» **ACTION ITEM**
Some lines in the entries contain the word "base". Copy all of them.

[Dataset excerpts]

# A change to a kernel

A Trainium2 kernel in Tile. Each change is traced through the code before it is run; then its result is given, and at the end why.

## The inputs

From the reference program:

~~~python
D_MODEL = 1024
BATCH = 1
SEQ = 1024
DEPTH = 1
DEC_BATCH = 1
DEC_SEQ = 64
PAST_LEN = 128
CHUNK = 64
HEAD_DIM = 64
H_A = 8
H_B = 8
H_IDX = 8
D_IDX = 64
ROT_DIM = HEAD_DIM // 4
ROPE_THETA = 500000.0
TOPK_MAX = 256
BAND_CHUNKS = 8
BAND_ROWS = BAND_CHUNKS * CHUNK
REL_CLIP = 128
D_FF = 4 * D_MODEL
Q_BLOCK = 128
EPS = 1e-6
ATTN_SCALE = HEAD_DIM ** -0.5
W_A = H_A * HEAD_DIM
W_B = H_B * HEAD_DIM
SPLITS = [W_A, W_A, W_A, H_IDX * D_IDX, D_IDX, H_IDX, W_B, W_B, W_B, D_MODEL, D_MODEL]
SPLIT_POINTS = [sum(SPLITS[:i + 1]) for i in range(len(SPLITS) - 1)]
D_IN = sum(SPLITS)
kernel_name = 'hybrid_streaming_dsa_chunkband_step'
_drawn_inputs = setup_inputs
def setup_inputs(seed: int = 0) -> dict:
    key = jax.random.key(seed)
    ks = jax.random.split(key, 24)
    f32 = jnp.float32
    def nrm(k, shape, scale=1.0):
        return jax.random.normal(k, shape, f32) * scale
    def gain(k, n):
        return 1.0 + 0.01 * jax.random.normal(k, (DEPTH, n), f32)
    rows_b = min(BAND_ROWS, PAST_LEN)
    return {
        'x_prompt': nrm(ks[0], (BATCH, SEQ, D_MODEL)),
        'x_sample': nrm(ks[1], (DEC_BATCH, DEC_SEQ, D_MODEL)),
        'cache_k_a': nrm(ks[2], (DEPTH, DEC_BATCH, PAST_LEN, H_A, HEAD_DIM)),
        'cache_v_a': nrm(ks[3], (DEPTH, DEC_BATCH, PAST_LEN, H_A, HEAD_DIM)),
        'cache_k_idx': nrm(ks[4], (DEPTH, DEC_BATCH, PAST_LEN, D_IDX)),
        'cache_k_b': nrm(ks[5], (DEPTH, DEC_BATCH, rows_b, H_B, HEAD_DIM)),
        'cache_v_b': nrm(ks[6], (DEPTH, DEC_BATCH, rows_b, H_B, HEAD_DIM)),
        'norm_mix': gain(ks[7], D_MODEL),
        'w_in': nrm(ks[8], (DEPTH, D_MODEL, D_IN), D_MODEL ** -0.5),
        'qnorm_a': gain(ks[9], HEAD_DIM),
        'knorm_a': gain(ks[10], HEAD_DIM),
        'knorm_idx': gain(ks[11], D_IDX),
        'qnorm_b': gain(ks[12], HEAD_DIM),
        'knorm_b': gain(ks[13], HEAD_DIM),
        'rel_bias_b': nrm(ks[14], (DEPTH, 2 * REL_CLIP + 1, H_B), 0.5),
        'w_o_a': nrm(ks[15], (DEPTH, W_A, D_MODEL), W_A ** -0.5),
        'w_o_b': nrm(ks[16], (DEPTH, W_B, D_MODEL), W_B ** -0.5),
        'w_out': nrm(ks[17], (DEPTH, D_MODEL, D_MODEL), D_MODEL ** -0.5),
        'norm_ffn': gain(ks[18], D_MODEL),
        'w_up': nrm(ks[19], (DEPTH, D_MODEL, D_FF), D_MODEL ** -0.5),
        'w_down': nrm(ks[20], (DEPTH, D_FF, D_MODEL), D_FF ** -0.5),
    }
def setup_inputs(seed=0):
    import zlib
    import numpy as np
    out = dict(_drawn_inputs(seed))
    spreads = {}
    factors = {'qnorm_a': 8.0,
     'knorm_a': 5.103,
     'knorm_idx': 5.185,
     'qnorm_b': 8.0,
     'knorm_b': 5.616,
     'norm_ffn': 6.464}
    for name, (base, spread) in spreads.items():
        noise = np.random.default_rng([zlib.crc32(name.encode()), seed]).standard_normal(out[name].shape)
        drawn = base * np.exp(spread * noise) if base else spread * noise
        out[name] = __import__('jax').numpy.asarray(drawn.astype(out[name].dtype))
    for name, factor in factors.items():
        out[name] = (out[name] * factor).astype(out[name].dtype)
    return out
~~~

» **TASK RESULT**
    for name, (base, spread) in spreads.items():
        drawn = base * np.exp(spread * noise) if base else spread * noise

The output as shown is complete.